--- Given records Enclosed Below ---
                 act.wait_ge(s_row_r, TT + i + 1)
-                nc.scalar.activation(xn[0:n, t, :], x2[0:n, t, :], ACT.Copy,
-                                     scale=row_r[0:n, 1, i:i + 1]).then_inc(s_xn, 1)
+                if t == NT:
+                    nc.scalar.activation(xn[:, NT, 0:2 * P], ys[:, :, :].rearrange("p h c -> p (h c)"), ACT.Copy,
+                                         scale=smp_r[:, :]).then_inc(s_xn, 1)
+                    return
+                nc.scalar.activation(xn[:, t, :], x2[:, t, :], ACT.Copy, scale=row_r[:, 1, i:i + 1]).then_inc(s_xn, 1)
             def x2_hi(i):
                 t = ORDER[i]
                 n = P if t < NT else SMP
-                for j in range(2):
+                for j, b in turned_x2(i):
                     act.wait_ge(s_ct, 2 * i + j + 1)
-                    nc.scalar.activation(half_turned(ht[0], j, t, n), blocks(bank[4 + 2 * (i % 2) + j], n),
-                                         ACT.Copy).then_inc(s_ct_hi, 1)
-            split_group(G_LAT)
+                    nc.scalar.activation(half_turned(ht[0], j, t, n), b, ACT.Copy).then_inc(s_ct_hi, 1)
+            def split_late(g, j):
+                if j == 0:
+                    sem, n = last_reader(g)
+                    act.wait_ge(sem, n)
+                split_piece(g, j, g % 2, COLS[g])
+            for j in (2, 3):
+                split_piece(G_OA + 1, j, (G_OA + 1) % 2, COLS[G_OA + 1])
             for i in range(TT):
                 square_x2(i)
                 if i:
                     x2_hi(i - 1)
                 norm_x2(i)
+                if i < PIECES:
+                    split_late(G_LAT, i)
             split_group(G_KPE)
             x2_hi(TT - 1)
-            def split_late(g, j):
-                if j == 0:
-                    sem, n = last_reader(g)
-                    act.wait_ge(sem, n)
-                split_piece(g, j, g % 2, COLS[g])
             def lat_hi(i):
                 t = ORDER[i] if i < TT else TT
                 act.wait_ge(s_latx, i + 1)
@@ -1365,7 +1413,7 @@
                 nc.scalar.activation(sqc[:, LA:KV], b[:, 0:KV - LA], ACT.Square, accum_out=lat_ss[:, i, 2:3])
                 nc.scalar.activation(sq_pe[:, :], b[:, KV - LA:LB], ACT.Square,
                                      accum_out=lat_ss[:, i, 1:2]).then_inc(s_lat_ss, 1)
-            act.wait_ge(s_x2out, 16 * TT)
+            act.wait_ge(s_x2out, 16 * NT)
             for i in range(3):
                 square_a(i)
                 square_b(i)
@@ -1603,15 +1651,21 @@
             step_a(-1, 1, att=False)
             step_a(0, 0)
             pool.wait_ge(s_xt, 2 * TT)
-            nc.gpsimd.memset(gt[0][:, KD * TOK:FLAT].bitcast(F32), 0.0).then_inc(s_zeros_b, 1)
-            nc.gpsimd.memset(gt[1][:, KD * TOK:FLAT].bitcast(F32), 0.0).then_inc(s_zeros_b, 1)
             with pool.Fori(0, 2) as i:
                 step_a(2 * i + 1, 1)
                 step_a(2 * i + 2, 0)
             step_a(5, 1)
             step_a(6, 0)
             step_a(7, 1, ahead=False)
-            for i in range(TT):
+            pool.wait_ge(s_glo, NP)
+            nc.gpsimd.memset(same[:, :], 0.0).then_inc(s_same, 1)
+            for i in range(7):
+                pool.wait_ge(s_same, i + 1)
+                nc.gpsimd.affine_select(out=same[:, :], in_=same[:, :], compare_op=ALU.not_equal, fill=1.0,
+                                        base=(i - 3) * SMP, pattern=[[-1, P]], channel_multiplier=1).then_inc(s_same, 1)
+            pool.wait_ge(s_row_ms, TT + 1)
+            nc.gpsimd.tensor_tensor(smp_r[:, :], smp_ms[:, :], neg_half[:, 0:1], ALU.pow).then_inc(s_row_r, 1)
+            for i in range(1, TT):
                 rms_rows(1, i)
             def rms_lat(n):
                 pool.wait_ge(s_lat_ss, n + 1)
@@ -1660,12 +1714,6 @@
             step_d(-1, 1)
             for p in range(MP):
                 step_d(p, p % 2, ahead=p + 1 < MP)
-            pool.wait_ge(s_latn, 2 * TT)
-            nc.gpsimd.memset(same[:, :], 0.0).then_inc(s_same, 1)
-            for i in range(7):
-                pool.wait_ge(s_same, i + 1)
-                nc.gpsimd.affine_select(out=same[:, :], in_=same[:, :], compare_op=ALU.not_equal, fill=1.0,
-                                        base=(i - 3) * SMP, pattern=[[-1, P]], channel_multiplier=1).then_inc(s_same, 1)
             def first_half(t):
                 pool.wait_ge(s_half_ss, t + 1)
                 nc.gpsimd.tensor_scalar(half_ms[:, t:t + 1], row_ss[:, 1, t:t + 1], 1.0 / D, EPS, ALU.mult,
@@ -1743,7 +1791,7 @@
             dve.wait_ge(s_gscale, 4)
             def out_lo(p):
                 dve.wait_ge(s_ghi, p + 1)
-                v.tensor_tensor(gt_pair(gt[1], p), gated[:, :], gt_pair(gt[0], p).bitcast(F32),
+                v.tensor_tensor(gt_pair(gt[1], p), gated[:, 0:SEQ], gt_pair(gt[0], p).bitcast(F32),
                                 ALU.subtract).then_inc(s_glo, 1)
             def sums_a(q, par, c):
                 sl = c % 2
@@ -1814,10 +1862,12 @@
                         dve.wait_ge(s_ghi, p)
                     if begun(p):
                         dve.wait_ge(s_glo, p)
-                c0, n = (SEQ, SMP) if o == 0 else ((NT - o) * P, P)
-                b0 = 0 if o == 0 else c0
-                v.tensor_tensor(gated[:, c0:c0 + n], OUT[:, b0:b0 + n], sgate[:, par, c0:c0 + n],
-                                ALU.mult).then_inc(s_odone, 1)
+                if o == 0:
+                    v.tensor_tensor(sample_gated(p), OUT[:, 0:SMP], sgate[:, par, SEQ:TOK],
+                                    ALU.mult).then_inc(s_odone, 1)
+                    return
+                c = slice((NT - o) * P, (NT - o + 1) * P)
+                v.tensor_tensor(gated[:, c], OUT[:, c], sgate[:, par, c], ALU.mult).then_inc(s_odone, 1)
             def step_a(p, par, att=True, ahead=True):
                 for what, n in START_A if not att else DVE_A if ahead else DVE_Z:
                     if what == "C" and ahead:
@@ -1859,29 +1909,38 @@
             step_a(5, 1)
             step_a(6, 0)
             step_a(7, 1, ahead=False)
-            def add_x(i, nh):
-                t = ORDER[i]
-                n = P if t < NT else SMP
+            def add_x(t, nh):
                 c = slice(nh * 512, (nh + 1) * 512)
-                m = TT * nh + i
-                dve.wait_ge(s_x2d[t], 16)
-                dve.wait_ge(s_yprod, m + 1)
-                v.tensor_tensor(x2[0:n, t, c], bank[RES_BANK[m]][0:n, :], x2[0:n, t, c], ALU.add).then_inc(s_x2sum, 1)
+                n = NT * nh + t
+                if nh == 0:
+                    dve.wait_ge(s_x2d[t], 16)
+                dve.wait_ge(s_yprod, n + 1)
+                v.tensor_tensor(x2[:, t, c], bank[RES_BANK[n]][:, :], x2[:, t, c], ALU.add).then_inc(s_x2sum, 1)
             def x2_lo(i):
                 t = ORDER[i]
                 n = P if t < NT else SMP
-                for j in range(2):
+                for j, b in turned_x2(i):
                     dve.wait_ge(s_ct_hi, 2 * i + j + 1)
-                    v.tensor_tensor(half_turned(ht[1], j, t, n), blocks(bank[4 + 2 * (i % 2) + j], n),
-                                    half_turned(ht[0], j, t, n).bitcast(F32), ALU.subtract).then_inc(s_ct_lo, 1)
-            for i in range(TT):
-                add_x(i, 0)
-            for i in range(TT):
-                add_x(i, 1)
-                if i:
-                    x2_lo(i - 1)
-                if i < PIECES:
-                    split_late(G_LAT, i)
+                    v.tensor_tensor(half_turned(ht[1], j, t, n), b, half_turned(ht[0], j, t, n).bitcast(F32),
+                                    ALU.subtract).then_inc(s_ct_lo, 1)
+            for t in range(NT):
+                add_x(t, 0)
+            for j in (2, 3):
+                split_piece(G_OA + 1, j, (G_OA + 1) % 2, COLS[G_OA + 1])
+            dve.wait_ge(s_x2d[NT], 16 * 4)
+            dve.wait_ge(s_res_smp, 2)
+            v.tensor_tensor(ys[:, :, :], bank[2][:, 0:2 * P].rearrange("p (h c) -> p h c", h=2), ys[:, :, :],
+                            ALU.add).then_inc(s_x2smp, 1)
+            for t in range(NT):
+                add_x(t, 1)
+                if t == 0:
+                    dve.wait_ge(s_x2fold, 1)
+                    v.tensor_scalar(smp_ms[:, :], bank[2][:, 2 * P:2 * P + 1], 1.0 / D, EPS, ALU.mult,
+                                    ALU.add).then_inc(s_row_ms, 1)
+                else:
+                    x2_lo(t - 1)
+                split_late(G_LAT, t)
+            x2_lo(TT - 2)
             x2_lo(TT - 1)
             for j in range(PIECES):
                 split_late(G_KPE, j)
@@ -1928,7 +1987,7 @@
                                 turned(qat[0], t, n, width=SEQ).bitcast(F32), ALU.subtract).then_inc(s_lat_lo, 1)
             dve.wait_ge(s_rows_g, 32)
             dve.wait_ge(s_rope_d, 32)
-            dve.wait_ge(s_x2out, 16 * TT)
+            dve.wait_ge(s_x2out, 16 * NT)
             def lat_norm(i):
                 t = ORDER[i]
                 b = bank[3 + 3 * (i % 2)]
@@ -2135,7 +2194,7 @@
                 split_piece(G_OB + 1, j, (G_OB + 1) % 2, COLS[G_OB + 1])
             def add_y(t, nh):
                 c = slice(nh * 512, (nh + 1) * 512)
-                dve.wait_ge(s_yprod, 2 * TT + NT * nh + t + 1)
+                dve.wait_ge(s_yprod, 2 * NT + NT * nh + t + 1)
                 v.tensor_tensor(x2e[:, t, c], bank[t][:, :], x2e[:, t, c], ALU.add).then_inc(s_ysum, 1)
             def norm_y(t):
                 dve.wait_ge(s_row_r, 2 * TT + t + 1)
--- End of Enclosed Given records ---
Report each line above containing the string "fill".

* [Result below]
+                nc.gpsimd.affine_select(out=same[:, :], in_=same[:, :], compare_op=ALU.not_equal, fill=1.0,
-                nc.gpsimd.affine_select(out=same[:, :], in_=same[:, :], compare_op=ALU.not_equal, fill=1.0,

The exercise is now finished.